> [RECORDS PROVIDED]:
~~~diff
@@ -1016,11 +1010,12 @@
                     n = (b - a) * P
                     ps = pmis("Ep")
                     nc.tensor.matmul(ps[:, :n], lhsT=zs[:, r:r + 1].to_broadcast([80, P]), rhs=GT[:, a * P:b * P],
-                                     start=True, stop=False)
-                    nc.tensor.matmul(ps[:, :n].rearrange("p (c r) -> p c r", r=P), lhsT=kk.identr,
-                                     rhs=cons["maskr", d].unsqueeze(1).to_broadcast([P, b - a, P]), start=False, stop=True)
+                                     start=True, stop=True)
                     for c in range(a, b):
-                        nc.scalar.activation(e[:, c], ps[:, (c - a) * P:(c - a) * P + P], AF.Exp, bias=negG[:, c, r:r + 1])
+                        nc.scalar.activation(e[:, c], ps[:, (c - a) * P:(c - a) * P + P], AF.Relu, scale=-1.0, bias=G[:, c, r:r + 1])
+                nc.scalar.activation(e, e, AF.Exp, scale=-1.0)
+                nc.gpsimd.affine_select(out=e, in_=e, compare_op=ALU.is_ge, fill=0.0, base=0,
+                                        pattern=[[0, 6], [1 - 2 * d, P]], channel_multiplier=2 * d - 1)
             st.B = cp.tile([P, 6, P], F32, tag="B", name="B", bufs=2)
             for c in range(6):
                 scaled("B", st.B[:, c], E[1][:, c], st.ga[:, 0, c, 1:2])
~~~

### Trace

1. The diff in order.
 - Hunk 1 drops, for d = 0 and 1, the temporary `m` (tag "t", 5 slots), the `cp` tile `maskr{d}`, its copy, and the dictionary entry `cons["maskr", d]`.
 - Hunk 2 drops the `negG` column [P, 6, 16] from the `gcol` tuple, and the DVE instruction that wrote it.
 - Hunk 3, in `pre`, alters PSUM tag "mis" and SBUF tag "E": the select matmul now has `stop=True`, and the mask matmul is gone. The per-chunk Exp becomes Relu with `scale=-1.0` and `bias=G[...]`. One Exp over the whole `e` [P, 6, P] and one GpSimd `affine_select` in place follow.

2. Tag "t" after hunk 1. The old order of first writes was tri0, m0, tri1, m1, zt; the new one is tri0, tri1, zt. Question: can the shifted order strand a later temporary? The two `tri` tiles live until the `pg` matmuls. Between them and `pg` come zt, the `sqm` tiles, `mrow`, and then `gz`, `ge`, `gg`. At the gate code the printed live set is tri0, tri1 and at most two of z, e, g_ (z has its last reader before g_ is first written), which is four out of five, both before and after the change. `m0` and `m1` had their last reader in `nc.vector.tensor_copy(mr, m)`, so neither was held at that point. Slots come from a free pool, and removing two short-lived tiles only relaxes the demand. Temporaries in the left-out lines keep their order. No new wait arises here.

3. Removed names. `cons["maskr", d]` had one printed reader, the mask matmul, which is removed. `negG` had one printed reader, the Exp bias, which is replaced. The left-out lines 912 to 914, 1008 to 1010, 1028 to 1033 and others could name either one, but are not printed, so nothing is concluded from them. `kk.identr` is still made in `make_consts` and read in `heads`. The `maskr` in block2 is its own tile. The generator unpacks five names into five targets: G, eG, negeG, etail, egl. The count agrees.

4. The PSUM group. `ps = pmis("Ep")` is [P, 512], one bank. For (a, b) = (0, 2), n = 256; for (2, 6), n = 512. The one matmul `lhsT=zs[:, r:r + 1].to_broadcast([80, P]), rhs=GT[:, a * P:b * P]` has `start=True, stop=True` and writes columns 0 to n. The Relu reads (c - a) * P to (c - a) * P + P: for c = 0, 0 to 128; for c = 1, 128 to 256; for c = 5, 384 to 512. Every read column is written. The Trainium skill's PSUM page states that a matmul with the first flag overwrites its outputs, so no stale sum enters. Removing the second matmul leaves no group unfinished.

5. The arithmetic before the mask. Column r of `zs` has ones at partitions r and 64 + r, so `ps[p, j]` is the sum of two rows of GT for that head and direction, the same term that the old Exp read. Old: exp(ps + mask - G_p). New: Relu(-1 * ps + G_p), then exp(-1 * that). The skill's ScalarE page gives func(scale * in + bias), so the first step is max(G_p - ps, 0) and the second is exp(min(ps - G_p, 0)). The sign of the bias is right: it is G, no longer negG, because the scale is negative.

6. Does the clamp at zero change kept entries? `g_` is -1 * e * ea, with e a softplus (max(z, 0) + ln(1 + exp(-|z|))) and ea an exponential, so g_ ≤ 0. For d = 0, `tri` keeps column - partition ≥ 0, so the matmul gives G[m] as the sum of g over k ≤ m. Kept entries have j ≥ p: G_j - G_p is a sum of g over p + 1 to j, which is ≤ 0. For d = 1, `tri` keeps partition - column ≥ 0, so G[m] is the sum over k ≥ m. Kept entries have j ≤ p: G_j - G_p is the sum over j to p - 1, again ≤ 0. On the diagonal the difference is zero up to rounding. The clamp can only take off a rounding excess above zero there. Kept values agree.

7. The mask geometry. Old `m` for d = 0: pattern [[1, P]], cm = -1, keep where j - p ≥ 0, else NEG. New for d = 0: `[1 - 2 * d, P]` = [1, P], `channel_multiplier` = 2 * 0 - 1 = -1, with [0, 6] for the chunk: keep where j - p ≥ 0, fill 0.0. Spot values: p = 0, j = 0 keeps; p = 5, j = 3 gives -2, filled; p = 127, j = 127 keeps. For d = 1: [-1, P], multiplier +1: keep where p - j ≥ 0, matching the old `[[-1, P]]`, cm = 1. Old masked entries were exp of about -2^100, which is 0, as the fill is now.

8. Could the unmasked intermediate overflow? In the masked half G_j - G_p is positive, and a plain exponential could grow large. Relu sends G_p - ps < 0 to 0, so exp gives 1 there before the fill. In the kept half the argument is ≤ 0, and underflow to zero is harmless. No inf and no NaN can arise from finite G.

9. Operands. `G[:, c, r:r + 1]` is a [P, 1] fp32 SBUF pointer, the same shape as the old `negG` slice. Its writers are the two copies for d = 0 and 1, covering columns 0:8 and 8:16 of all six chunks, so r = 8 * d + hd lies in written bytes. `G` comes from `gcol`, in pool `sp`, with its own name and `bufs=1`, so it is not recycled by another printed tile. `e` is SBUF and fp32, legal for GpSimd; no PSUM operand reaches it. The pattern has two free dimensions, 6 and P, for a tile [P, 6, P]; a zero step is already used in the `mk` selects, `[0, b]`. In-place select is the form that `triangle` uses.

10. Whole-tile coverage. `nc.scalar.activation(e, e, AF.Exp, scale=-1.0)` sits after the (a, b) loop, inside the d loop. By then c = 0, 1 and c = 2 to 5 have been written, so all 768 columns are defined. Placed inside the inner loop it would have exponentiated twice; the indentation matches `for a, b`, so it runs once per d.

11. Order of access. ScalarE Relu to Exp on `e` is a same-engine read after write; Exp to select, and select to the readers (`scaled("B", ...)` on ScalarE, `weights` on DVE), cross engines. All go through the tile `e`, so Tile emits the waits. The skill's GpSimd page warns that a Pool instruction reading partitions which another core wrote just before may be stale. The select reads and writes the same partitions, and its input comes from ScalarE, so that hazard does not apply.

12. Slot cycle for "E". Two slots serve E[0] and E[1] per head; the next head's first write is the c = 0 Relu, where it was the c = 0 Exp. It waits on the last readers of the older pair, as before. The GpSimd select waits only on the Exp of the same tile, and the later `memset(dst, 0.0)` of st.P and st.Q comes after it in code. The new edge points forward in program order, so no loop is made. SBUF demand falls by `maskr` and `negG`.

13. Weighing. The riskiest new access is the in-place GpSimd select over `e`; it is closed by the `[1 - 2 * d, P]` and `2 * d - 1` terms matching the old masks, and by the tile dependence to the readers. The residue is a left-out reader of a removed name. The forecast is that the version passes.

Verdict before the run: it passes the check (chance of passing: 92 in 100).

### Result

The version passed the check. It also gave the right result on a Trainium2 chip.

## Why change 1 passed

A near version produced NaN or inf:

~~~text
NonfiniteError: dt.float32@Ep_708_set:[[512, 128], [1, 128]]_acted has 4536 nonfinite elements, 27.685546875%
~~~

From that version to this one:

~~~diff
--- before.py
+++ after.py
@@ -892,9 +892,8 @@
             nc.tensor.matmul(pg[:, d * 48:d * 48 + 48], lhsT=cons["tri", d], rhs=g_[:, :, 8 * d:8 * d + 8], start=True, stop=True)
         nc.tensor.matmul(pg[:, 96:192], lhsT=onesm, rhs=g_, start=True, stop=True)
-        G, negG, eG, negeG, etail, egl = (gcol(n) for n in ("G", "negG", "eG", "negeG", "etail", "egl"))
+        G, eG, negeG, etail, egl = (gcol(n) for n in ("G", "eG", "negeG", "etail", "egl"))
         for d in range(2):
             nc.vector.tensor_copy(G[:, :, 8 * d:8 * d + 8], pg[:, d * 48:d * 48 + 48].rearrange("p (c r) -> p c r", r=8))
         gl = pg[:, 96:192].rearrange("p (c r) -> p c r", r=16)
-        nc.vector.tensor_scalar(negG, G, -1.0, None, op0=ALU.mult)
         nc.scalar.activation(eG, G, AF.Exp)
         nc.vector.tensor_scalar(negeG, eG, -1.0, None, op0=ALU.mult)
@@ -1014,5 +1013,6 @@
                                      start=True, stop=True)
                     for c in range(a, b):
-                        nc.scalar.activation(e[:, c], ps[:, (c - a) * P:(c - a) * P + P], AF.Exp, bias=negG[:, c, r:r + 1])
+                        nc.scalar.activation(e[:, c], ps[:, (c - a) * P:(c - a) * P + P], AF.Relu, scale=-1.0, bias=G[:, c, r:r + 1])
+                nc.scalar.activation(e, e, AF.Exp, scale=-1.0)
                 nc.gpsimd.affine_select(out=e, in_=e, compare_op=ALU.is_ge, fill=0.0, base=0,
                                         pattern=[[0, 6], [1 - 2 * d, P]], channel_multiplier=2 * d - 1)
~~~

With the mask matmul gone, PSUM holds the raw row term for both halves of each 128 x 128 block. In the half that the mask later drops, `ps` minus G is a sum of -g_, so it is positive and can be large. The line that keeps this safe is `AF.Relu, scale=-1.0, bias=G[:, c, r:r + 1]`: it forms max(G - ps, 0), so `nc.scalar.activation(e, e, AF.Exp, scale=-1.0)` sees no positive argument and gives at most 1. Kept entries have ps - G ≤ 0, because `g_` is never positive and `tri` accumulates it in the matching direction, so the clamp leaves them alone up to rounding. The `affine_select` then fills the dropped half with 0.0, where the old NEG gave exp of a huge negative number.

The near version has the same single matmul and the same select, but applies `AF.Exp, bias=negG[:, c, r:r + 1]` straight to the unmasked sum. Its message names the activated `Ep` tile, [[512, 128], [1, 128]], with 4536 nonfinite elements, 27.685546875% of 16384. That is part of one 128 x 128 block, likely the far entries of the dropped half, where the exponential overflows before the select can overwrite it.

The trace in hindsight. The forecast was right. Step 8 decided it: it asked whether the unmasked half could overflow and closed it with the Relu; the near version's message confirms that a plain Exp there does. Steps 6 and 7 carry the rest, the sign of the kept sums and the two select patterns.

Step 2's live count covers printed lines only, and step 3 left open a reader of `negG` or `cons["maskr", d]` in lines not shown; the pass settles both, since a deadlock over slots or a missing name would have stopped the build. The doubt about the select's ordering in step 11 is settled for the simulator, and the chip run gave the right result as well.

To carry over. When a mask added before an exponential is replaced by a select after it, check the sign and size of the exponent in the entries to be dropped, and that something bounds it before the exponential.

> [EXERCISE REQUIREMENTS]: Precisely the lines between those holding "- Hunk 2 drops" and "wait arises here.", inclusive, are to be reproduced from the listing above, with nothing added.

> [RESULT OF THE EXERCISE]:
 - Hunk 2 drops the `negG` column [P, 6, 16] from the `gcol` tuple, and the DVE instruction that wrote it.
 - Hunk 3, in `pre`, alters PSUM tag "mis" and SBUF tag "E": the select matmul now has `stop=True`, and the mask matmul is gone. The per-chunk Exp becomes Relu with `scale=-1.0` and `bias=G[...]`. One Exp over the whole `e` [P, 6, P] and one GpSimd `affine_select` in place follow.

2. Tag "t" after hunk 1. The old order of first writes was tri0, m0, tri1, m1, zt; the new one is tri0, tri1, zt. Question: can the shifted order strand a later temporary? The two `tri` tiles live until the `pg` matmuls. Between them and `pg` come zt, the `sqm` tiles, `mrow`, and then `gz`, `ge`, `gg`. At the gate code the printed live set is tri0, tri1 and at most two of z, e, g_ (z has its last reader before g_ is first written), which is four out of five, both before and after the change. `m0` and `m1` had their last reader in `nc.vector.tensor_copy(mr, m)`, so neither was held at that point. Slots come from a free pool, and removing two short-lived tiles only relaxes the demand. Temporaries in the left-out lines keep their order. No new wait arises here.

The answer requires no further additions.